• What to produce
Check every line of the records below for the string "most" and copy the ones that have it.
────────────────────────────────────────
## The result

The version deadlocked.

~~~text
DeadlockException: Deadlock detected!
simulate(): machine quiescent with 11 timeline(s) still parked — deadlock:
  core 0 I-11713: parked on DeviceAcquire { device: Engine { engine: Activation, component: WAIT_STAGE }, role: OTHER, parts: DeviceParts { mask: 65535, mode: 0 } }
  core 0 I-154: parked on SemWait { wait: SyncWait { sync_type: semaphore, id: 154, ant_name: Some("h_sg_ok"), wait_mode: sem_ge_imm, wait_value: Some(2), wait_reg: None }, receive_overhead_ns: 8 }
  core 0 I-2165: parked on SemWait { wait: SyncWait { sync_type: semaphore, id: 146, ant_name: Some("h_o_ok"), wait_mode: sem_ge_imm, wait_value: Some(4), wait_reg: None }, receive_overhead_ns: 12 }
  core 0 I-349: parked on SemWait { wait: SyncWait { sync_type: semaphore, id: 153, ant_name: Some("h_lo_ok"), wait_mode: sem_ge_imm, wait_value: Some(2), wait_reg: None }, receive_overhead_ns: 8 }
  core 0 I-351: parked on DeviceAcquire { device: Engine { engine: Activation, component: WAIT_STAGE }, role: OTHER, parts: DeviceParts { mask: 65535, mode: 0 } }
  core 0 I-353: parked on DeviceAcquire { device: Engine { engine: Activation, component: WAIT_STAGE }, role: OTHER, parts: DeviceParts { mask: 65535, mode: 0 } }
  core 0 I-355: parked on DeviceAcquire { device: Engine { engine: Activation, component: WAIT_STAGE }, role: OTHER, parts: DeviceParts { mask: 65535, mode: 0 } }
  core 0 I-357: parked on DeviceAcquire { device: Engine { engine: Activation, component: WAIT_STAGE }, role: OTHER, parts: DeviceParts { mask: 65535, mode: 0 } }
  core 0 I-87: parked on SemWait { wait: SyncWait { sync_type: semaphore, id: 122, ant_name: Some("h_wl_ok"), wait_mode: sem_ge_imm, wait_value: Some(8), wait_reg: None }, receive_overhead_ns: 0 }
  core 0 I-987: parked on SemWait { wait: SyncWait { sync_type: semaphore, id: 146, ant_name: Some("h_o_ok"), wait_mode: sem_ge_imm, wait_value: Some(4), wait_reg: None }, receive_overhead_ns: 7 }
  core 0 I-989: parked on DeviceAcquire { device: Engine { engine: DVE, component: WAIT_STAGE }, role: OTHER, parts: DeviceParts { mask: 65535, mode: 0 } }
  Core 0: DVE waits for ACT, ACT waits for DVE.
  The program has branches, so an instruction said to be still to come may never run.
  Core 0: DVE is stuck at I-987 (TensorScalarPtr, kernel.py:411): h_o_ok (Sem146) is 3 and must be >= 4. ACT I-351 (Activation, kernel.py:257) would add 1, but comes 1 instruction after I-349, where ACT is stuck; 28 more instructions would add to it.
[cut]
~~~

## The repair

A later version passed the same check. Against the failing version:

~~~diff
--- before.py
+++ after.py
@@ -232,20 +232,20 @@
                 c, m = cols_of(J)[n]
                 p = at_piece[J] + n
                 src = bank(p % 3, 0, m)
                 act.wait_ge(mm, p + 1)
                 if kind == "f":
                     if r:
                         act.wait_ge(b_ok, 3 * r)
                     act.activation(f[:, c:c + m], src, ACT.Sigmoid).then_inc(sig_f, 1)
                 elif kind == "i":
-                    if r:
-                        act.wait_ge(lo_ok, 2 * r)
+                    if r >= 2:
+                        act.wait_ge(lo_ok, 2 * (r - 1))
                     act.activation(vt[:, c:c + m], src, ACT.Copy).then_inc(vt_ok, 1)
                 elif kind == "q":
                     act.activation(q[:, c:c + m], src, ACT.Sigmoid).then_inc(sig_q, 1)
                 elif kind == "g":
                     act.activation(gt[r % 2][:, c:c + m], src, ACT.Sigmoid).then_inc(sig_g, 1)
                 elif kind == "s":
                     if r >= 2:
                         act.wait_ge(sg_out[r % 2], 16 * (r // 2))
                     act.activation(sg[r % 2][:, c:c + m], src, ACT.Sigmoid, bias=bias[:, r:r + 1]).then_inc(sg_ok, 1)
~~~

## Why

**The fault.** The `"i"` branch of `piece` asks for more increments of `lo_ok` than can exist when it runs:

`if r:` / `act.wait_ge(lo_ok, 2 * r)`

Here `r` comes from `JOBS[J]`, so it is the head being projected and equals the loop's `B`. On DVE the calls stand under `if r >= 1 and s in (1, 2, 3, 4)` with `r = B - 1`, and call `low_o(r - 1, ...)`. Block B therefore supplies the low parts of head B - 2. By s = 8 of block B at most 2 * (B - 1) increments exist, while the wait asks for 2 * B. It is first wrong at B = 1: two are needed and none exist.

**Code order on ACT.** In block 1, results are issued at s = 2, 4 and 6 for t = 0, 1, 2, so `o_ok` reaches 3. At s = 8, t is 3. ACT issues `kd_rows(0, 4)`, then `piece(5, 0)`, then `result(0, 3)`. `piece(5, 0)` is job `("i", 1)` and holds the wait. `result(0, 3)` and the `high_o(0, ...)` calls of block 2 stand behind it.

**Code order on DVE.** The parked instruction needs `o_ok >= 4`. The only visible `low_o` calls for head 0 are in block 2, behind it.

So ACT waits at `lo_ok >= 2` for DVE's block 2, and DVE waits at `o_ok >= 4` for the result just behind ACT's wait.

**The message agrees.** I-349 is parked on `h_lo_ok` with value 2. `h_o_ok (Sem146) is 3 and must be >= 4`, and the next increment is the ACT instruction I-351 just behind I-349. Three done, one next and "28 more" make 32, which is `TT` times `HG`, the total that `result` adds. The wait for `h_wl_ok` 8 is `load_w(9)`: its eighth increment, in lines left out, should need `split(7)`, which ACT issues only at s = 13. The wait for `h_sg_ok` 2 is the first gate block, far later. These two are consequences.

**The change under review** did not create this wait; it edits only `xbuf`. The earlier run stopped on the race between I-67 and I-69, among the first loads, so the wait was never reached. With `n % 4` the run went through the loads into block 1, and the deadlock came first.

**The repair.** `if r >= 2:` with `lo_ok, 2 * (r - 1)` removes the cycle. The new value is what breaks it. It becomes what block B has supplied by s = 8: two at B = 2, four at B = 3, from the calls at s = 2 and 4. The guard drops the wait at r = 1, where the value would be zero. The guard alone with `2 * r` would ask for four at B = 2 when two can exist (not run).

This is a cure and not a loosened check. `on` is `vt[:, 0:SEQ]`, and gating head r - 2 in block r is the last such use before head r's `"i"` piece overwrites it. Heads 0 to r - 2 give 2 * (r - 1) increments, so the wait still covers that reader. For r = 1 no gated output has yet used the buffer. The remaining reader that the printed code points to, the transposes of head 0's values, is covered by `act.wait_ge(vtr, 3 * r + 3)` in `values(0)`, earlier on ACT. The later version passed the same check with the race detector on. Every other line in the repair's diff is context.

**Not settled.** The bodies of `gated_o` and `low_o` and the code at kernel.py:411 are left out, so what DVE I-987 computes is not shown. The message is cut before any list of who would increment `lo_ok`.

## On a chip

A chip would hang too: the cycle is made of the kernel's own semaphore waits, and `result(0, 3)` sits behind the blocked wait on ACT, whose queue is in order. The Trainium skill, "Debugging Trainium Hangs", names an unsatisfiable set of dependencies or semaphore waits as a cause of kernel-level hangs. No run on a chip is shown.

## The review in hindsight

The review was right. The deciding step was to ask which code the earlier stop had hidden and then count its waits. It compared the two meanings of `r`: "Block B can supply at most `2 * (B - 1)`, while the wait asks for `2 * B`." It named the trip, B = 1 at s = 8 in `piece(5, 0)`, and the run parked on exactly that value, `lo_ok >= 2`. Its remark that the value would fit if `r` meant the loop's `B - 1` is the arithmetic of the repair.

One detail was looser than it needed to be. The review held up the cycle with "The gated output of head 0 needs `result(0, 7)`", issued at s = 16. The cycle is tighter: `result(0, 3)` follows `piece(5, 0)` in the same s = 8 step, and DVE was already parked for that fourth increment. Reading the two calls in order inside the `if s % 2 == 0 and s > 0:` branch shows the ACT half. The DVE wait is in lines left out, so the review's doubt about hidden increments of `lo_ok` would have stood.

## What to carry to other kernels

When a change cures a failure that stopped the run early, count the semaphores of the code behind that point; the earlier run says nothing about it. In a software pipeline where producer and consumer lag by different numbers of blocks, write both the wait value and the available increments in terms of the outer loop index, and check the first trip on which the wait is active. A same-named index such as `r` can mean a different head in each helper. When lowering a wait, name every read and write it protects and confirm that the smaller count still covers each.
────────────────────────────────────────
• Solution to this task
Here `r` comes from `JOBS[J]`, so it is the head being projected and equals the loop's `B`. On DVE the calls stand under `if r >= 1 and s in (1, 2, 3, 4)` with `r = B - 1`, and call `low_o(r - 1, ...)`. Block B therefore supplies the low parts of head B - 2. By s = 8 of block B at most 2 * (B - 1) increments exist, while the wait asks for 2 * B. It is first wrong at B = 1: two are needed and none exist.
The review was right. The deciding step was to ask which code the earlier stop had hidden and then count its waits. It compared the two meanings of `r`: "Block B can supply at most `2 * (B - 1)`, while the wait asks for `2 * B`." It named the trip, B = 1 at s = 8 in `piece(5, 0)`, and the run parked on exactly that value, `lo_ok >= 2`. Its remark that the value would fit if `r` meant the loop's `B - 1` is the arithmetic of the repair.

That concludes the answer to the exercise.